** What you should do **
Go through the listing and copy each line that has the string "bhts" in it.

** Data shown **
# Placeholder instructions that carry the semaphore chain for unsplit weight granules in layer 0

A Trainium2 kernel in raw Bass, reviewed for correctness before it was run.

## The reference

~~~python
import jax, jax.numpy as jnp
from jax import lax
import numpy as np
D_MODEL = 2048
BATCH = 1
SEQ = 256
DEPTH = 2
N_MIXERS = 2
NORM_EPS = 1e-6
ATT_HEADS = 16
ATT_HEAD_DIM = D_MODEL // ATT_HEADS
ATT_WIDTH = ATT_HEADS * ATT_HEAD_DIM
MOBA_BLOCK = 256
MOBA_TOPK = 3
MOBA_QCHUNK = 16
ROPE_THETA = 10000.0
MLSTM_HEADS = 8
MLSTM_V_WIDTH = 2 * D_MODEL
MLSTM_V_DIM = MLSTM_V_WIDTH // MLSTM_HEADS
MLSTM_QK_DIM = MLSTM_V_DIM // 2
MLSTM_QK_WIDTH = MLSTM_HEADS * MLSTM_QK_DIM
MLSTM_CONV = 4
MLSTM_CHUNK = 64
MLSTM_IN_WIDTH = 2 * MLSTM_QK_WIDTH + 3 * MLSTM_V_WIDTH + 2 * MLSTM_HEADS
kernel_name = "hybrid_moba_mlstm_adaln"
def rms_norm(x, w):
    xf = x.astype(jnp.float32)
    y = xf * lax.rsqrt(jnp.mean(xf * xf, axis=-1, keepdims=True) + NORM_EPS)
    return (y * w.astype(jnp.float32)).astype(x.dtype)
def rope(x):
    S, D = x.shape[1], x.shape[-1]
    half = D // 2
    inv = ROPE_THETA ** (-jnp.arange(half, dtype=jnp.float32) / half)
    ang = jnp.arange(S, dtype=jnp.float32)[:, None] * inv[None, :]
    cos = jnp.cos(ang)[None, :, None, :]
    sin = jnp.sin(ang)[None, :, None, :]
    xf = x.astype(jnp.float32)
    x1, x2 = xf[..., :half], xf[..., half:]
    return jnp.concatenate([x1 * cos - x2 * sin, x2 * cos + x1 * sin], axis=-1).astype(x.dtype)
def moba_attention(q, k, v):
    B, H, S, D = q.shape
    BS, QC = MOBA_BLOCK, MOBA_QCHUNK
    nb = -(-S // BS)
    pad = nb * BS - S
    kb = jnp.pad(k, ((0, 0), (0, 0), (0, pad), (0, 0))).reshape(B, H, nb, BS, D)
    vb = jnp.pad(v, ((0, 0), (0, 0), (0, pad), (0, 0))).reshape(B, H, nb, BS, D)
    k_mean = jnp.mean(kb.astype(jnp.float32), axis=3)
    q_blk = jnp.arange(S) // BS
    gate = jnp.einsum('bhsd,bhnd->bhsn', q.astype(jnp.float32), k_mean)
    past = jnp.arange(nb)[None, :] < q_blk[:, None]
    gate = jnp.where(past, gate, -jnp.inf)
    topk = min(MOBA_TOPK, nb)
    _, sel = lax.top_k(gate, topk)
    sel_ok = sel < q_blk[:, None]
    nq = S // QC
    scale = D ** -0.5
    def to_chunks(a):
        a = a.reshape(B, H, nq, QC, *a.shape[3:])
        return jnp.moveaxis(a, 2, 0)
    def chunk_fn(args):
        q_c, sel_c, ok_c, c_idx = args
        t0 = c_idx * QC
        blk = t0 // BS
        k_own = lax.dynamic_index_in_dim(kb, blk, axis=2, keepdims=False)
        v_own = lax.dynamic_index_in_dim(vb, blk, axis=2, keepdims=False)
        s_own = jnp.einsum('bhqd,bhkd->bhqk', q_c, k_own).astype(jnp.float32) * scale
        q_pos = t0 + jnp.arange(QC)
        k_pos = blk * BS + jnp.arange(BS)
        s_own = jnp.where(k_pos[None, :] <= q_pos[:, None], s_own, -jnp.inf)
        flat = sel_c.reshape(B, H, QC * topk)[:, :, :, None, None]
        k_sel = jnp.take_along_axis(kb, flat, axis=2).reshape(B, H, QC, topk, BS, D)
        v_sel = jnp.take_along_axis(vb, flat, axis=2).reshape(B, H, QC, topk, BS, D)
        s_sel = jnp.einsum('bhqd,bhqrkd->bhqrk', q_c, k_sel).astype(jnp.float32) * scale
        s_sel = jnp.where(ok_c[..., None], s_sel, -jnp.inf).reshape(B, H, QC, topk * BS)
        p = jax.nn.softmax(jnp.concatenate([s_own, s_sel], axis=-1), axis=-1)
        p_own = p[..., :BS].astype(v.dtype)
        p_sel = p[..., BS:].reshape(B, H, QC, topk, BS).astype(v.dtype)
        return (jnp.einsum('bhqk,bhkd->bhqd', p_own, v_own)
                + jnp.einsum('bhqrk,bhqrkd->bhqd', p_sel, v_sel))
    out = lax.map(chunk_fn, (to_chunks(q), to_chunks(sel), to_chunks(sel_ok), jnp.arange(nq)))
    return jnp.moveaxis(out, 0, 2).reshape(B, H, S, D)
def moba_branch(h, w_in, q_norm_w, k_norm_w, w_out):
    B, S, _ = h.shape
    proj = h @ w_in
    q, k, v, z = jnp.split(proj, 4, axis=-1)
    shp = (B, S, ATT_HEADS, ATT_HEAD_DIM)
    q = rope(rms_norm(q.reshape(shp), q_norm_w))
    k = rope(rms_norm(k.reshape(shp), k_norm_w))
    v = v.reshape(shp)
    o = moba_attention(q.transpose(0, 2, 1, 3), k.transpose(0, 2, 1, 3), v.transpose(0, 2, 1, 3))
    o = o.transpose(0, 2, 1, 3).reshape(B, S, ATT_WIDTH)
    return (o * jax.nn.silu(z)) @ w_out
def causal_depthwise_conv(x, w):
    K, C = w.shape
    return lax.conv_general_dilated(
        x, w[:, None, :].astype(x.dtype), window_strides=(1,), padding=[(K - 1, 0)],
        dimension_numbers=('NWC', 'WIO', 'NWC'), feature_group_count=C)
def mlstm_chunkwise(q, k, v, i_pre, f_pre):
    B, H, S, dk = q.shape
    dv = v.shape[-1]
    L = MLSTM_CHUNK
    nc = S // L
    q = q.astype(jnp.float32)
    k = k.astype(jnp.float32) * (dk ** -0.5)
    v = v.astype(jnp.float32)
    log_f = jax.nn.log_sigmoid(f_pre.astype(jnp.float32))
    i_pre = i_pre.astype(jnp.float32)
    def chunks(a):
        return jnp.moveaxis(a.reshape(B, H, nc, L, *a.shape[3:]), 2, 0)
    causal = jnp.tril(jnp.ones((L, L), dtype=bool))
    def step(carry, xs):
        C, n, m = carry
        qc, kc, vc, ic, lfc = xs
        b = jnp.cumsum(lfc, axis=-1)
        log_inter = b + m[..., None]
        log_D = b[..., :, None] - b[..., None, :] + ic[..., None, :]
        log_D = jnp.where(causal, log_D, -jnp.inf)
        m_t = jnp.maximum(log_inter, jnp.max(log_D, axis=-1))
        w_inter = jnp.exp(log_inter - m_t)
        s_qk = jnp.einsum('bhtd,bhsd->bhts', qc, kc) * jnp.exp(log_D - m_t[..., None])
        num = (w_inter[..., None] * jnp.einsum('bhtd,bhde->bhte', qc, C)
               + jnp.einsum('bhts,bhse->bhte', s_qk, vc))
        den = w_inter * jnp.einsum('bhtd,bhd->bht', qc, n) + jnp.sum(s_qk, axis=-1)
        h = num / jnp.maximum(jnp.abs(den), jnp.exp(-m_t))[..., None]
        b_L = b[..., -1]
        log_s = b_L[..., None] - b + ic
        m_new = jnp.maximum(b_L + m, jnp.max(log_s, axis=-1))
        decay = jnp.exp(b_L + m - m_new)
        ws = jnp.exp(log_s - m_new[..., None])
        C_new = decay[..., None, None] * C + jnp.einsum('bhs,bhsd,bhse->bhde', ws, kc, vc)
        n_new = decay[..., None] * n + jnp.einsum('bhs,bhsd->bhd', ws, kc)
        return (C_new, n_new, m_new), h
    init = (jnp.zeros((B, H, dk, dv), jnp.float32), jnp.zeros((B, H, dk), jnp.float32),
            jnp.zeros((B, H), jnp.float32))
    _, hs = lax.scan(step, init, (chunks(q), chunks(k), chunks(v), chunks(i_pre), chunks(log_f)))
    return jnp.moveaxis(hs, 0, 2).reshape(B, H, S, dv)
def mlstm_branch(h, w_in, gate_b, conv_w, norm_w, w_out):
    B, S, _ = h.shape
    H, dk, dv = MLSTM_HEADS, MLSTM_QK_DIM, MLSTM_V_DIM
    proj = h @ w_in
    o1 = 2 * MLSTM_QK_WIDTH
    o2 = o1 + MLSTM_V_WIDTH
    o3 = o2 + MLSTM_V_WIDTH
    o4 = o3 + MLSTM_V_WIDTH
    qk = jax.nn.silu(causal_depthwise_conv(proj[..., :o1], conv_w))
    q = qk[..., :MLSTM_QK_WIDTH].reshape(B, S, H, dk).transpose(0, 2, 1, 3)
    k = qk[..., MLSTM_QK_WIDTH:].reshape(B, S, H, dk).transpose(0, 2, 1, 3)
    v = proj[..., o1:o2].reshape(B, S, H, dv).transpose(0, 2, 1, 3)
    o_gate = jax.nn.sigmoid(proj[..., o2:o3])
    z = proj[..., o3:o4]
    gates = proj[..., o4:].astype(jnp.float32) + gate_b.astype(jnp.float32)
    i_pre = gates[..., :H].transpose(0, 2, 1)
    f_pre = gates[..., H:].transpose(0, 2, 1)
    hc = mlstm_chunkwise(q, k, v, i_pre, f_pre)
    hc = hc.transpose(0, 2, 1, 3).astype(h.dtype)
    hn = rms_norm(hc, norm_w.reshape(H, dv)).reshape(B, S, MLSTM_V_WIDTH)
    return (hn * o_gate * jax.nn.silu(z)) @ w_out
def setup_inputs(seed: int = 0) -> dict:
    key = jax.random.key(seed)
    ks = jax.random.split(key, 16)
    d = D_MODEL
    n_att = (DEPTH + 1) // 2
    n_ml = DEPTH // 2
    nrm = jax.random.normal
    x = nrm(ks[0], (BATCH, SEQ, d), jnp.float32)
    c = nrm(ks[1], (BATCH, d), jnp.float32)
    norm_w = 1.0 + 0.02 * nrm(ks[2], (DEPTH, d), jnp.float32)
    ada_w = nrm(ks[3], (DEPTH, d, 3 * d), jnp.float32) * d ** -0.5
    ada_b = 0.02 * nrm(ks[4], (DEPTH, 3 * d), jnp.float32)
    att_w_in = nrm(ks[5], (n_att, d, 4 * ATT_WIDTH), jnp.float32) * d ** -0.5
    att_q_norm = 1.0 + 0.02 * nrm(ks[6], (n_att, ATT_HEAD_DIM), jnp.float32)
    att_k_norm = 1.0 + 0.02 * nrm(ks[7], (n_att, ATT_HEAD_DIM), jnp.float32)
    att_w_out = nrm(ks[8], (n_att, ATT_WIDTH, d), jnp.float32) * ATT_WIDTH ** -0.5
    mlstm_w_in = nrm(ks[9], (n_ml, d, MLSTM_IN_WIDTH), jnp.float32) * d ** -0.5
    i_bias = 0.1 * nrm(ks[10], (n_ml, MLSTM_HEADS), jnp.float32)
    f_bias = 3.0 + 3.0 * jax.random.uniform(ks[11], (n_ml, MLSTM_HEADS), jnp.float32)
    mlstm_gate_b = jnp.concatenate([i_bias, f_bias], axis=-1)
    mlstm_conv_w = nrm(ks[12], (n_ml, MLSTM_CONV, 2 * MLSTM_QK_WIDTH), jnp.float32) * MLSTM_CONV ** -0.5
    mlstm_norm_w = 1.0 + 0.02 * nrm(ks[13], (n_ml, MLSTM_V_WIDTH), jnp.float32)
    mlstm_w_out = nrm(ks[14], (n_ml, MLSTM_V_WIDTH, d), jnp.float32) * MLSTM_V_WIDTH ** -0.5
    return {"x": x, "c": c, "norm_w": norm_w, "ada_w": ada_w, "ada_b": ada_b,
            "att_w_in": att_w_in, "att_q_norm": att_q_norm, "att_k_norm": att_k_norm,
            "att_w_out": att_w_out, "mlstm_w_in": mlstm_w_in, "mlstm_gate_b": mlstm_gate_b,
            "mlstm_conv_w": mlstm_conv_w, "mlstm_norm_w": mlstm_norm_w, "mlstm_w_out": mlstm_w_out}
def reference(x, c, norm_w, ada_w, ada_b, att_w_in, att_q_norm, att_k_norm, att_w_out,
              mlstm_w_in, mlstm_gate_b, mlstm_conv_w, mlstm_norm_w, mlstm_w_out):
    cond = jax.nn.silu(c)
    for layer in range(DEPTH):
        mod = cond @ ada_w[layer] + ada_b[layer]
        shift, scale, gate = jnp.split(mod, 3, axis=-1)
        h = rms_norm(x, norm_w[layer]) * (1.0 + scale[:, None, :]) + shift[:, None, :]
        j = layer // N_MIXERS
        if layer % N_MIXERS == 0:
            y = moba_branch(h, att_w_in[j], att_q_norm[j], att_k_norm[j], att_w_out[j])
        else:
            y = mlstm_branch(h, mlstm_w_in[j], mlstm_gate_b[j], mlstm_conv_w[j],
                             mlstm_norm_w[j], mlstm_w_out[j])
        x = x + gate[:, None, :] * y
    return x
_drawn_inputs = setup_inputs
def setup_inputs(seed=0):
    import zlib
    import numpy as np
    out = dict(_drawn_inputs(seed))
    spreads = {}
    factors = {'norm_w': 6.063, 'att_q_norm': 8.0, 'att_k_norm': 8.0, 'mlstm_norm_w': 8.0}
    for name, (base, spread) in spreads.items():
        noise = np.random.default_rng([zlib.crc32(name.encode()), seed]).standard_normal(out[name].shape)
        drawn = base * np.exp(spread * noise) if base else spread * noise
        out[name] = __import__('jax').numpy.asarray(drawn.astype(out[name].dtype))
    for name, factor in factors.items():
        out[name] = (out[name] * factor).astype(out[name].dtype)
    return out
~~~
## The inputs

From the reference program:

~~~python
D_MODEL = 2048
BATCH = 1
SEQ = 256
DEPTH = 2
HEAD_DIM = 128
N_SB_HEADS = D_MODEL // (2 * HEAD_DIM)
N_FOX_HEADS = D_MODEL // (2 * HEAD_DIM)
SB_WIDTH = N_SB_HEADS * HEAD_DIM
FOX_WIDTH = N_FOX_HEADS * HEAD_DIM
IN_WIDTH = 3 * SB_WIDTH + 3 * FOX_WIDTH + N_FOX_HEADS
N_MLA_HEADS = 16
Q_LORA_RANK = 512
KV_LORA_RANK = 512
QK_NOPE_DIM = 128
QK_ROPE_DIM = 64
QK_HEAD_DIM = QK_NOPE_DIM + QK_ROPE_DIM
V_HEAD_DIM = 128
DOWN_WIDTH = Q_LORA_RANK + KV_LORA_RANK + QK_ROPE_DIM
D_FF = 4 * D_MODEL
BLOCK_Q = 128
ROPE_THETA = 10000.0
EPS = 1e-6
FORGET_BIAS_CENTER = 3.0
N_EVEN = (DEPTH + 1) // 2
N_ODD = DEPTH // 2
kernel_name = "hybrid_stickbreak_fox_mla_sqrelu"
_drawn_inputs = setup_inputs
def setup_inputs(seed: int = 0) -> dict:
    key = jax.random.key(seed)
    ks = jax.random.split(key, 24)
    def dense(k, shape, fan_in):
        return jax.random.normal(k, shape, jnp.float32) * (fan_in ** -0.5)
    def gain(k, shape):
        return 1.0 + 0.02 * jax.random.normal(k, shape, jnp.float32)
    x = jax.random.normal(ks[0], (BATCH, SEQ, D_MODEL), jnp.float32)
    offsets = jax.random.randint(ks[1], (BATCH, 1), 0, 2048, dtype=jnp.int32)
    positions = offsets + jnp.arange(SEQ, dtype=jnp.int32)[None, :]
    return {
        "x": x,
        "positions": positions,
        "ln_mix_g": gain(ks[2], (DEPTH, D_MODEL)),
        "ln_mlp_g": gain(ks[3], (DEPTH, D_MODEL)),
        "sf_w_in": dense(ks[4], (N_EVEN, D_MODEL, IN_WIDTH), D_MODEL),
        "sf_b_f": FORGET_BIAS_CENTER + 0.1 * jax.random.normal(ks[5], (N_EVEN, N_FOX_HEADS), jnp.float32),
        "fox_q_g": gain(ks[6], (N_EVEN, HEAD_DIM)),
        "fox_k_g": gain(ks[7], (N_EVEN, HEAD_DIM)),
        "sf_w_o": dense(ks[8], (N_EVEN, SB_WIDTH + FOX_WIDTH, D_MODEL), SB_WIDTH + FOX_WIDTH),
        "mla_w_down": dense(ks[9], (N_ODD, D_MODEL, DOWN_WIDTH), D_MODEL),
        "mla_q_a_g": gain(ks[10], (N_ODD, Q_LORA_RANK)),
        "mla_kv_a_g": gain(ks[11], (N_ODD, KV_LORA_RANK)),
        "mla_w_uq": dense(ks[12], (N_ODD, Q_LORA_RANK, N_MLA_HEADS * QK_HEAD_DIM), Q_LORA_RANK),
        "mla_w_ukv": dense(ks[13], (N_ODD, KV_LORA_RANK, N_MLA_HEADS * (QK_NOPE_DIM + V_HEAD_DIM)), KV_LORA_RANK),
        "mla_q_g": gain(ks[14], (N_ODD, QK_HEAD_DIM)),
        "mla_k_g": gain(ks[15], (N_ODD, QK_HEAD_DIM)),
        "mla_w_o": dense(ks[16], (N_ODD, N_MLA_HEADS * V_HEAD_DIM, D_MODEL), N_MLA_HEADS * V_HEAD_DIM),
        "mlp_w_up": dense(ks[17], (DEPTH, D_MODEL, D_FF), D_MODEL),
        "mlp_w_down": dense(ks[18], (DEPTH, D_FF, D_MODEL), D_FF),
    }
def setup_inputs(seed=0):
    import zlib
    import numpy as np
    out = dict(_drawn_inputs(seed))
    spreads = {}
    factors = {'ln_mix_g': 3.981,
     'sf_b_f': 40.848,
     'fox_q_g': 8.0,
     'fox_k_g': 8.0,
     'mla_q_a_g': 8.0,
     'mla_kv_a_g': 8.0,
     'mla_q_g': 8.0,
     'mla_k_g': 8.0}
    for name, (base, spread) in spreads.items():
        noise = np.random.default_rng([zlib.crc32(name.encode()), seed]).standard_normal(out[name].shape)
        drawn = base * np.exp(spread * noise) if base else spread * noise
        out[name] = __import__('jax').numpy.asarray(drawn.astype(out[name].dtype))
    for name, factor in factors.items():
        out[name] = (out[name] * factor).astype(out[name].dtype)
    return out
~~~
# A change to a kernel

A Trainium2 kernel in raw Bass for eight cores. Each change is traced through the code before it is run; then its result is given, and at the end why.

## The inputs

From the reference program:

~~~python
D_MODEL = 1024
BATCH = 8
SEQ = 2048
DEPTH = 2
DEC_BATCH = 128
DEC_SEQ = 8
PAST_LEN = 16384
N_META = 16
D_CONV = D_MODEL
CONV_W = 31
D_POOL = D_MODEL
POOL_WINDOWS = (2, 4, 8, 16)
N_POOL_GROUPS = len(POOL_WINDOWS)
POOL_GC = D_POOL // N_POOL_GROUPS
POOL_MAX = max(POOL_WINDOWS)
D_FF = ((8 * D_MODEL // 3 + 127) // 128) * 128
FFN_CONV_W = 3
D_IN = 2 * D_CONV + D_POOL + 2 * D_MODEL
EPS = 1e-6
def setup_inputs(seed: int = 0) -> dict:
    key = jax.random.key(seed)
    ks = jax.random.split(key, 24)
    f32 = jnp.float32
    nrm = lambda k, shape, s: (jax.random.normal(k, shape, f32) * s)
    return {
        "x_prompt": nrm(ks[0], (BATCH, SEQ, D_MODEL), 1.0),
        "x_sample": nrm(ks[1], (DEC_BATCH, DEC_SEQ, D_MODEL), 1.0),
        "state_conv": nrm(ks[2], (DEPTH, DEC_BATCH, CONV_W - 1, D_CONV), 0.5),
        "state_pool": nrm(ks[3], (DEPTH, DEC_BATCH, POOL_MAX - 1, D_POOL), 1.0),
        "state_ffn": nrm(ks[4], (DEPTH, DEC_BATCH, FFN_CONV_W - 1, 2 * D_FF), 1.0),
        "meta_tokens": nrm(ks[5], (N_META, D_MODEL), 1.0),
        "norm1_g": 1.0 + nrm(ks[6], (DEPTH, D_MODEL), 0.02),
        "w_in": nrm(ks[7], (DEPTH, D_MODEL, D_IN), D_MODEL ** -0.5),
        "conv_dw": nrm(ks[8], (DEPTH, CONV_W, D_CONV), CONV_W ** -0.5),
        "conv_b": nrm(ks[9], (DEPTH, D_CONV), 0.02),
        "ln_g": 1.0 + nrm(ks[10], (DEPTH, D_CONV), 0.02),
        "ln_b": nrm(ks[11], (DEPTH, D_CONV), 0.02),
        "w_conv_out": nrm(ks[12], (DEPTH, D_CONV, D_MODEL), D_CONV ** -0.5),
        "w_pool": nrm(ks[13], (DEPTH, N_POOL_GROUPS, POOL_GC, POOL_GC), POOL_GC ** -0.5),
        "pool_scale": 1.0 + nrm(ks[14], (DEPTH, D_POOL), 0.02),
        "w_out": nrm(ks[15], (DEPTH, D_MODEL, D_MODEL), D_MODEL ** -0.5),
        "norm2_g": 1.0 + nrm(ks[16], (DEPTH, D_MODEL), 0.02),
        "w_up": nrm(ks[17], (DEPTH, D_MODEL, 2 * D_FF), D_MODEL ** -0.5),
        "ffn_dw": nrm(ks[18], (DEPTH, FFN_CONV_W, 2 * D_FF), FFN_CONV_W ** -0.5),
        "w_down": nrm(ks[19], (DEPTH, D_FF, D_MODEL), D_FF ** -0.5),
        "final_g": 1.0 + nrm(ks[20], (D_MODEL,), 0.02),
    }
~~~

** Answer to this problem **
        s_qk = jnp.einsum('bhtd,bhsd->bhts', qc, kc) * jnp.exp(log_D - m_t[..., None])
               + jnp.einsum('bhts,bhse->bhte', s_qk, vc))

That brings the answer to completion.